- [Your instructions]:
The data must be returned in full, with no character altered.
=== Begin Enclosure ===
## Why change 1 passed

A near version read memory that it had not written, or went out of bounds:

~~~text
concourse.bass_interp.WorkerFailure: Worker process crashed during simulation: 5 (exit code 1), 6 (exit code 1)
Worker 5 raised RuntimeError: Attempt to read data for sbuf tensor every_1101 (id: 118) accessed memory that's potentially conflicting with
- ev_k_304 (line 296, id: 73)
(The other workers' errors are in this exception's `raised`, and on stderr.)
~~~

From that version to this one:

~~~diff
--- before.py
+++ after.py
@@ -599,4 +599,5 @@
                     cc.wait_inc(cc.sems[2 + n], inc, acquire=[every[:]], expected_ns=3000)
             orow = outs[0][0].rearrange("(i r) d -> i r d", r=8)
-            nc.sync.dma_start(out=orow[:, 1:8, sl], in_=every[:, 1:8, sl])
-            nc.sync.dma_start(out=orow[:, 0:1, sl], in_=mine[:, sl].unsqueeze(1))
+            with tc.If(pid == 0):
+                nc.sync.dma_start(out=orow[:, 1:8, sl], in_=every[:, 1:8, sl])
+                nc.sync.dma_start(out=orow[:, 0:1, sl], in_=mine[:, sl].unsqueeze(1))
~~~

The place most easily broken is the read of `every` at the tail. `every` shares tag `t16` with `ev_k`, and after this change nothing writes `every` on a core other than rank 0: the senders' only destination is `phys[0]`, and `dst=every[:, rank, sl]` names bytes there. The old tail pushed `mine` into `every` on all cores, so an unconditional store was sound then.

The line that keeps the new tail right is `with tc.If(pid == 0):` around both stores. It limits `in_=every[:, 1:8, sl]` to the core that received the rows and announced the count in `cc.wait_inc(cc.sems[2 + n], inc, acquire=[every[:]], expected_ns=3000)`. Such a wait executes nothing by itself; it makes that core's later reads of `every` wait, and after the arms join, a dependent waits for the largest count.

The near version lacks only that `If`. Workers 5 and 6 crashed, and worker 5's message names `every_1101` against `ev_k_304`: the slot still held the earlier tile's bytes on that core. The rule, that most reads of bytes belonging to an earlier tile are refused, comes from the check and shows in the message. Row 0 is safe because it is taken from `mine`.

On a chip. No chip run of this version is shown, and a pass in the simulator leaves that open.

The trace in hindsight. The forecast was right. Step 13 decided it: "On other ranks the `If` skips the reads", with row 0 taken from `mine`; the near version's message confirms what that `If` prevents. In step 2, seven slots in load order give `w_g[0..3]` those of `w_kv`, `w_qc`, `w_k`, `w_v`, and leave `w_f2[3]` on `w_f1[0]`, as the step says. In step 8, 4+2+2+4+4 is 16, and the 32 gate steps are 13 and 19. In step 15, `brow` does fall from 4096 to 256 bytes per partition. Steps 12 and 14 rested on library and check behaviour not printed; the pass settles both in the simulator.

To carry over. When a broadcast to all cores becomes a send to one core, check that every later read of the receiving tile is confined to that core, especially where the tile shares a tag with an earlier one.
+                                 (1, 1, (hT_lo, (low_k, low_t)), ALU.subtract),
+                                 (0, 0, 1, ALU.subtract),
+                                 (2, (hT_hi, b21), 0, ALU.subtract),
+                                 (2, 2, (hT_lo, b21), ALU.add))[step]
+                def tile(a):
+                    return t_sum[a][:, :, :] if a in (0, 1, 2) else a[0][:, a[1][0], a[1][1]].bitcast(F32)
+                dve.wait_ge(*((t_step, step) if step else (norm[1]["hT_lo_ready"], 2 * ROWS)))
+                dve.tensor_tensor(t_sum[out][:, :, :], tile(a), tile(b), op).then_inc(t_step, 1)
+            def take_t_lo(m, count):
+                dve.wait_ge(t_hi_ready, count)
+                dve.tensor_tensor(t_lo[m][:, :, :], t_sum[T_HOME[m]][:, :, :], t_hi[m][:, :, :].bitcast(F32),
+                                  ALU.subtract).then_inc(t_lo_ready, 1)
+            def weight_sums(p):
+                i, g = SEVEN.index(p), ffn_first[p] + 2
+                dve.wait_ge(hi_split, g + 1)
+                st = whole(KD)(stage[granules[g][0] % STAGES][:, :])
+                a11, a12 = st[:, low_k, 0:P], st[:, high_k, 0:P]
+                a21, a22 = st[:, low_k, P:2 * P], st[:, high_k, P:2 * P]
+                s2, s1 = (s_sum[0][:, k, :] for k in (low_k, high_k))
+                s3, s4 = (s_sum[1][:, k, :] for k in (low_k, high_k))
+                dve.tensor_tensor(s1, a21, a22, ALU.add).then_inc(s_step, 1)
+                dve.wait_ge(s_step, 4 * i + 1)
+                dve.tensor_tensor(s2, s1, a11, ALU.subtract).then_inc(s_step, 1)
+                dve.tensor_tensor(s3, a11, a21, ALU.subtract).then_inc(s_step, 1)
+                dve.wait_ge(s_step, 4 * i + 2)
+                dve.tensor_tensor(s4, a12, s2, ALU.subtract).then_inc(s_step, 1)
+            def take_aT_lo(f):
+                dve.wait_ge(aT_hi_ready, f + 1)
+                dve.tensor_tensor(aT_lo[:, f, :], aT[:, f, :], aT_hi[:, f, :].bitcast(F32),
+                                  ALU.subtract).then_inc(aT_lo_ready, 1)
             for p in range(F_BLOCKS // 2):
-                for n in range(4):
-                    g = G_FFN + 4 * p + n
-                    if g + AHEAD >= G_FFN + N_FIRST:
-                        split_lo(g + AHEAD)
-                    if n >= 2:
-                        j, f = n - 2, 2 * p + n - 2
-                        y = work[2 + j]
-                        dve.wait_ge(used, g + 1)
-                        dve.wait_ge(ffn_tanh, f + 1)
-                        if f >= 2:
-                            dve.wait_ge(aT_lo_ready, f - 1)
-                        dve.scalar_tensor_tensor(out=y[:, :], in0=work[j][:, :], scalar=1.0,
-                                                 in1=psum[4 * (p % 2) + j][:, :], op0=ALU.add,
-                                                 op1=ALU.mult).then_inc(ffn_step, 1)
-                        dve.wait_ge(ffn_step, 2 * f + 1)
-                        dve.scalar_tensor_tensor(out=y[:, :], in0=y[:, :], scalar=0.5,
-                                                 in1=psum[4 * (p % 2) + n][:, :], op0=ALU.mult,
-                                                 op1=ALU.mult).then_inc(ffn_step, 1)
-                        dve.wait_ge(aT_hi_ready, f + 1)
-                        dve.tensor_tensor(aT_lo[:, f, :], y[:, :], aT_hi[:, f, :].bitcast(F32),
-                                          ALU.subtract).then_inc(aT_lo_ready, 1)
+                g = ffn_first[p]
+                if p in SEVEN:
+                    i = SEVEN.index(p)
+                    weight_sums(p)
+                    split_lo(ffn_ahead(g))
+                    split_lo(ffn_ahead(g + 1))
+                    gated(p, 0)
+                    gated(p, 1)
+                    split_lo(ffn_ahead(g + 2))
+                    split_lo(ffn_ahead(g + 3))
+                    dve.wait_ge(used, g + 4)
=== End Enclosure ===
- [Expected output]:
## Why change 1 passed

A near version read memory that it had not written, or went out of bounds:

~~~text
concourse.bass_interp.WorkerFailure: Worker process crashed during simulation: 5 (exit code 1), 6 (exit code 1)
Worker 5 raised RuntimeError: Attempt to read data for sbuf tensor every_1101 (id: 118) accessed memory that's potentially conflicting with
- ev_k_304 (line 296, id: 73)
(The other workers' errors are in this exception's `raised`, and on stderr.)
~~~

From that version to this one:

~~~diff
--- before.py
+++ after.py
@@ -599,4 +599,5 @@
                     cc.wait_inc(cc.sems[2 + n], inc, acquire=[every[:]], expected_ns=3000)
             orow = outs[0][0].rearrange("(i r) d -> i r d", r=8)
-            nc.sync.dma_start(out=orow[:, 1:8, sl], in_=every[:, 1:8, sl])
-            nc.sync.dma_start(out=orow[:, 0:1, sl], in_=mine[:, sl].unsqueeze(1))
+            with tc.If(pid == 0):
+                nc.sync.dma_start(out=orow[:, 1:8, sl], in_=every[:, 1:8, sl])
+                nc.sync.dma_start(out=orow[:, 0:1, sl], in_=mine[:, sl].unsqueeze(1))
~~~

The place most easily broken is the read of `every` at the tail. `every` shares tag `t16` with `ev_k`, and after this change nothing writes `every` on a core other than rank 0: the senders' only destination is `phys[0]`, and `dst=every[:, rank, sl]` names bytes there. The old tail pushed `mine` into `every` on all cores, so an unconditional store was sound then.

The line that keeps the new tail right is `with tc.If(pid == 0):` around both stores. It limits `in_=every[:, 1:8, sl]` to the core that received the rows and announced the count in `cc.wait_inc(cc.sems[2 + n], inc, acquire=[every[:]], expected_ns=3000)`. Such a wait executes nothing by itself; it makes that core's later reads of `every` wait, and after the arms join, a dependent waits for the largest count.

The near version lacks only that `If`. Workers 5 and 6 crashed, and worker 5's message names `every_1101` against `ev_k_304`: the slot still held the earlier tile's bytes on that core. The rule, that most reads of bytes belonging to an earlier tile are refused, comes from the check and shows in the message. Row 0 is safe because it is taken from `mine`.

On a chip. No chip run of this version is shown, and a pass in the simulator leaves that open.

The trace in hindsight. The forecast was right. Step 13 decided it: "On other ranks the `If` skips the reads", with row 0 taken from `mine`; the near version's message confirms what that `If` prevents. In step 2, seven slots in load order give `w_g[0..3]` those of `w_kv`, `w_qc`, `w_k`, `w_v`, and leave `w_f2[3]` on `w_f1[0]`, as the step says. In step 8, 4+2+2+4+4 is 16, and the 32 gate steps are 13 and 19. In step 15, `brow` does fall from 4096 to 256 bytes per partition. Steps 12 and 14 rested on library and check behaviour not printed; the pass settles both in the simulator.

To carry over. When a broadcast to all cores becomes a send to one core, check that every later read of the receiving tile is confined to that core, especially where the tile shares a tag with an earlier one.
+                                 (1, 1, (hT_lo, (low_k, low_t)), ALU.subtract),
+                                 (0, 0, 1, ALU.subtract),
+                                 (2, (hT_hi, b21), 0, ALU.subtract),
+                                 (2, 2, (hT_lo, b21), ALU.add))[step]
+                def tile(a):
+                    return t_sum[a][:, :, :] if a in (0, 1, 2) else a[0][:, a[1][0], a[1][1]].bitcast(F32)
+                dve.wait_ge(*((t_step, step) if step else (norm[1]["hT_lo_ready"], 2 * ROWS)))
+                dve.tensor_tensor(t_sum[out][:, :, :], tile(a), tile(b), op).then_inc(t_step, 1)
+            def take_t_lo(m, count):
+                dve.wait_ge(t_hi_ready, count)
+                dve.tensor_tensor(t_lo[m][:, :, :], t_sum[T_HOME[m]][:, :, :], t_hi[m][:, :, :].bitcast(F32),
+                                  ALU.subtract).then_inc(t_lo_ready, 1)
+            def weight_sums(p):
+                i, g = SEVEN.index(p), ffn_first[p] + 2
+                dve.wait_ge(hi_split, g + 1)
+                st = whole(KD)(stage[granules[g][0] % STAGES][:, :])
+                a11, a12 = st[:, low_k, 0:P], st[:, high_k, 0:P]
+                a21, a22 = st[:, low_k, P:2 * P], st[:, high_k, P:2 * P]
+                s2, s1 = (s_sum[0][:, k, :] for k in (low_k, high_k))
+                s3, s4 = (s_sum[1][:, k, :] for k in (low_k, high_k))
+                dve.tensor_tensor(s1, a21, a22, ALU.add).then_inc(s_step, 1)
+                dve.wait_ge(s_step, 4 * i + 1)
+                dve.tensor_tensor(s2, s1, a11, ALU.subtract).then_inc(s_step, 1)
+                dve.tensor_tensor(s3, a11, a21, ALU.subtract).then_inc(s_step, 1)
+                dve.wait_ge(s_step, 4 * i + 2)
+                dve.tensor_tensor(s4, a12, s2, ALU.subtract).then_inc(s_step, 1)
+            def take_aT_lo(f):
+                dve.wait_ge(aT_hi_ready, f + 1)
+                dve.tensor_tensor(aT_lo[:, f, :], aT[:, f, :], aT_hi[:, f, :].bitcast(F32),
+                                  ALU.subtract).then_inc(aT_lo_ready, 1)
             for p in range(F_BLOCKS // 2):
-                for n in range(4):
-                    g = G_FFN + 4 * p + n
-                    if g + AHEAD >= G_FFN + N_FIRST:
-                        split_lo(g + AHEAD)
-                    if n >= 2:
-                        j, f = n - 2, 2 * p + n - 2
-                        y = work[2 + j]
-                        dve.wait_ge(used, g + 1)
-                        dve.wait_ge(ffn_tanh, f + 1)
-                        if f >= 2:
-                            dve.wait_ge(aT_lo_ready, f - 1)
-                        dve.scalar_tensor_tensor(out=y[:, :], in0=work[j][:, :], scalar=1.0,
-                                                 in1=psum[4 * (p % 2) + j][:, :], op0=ALU.add,
-                                                 op1=ALU.mult).then_inc(ffn_step, 1)
-                        dve.wait_ge(ffn_step, 2 * f + 1)
-                        dve.scalar_tensor_tensor(out=y[:, :], in0=y[:, :], scalar=0.5,
-                                                 in1=psum[4 * (p % 2) + n][:, :], op0=ALU.mult,
-                                                 op1=ALU.mult).then_inc(ffn_step, 1)
-                        dve.wait_ge(aT_hi_ready, f + 1)
-                        dve.tensor_tensor(aT_lo[:, f, :], y[:, :], aT_hi[:, f, :].bitcast(F32),
-                                          ALU.subtract).then_inc(aT_lo_ready, 1)
+                g = ffn_first[p]
+                if p in SEVEN:
+                    i = SEVEN.index(p)
+                    weight_sums(p)
+                    split_lo(ffn_ahead(g))
+                    split_lo(ffn_ahead(g + 1))
+                    gated(p, 0)
+                    gated(p, 1)
+                    split_lo(ffn_ahead(g + 2))
+                    split_lo(ffn_ahead(g + 3))
+                    dve.wait_ge(used, g + 4)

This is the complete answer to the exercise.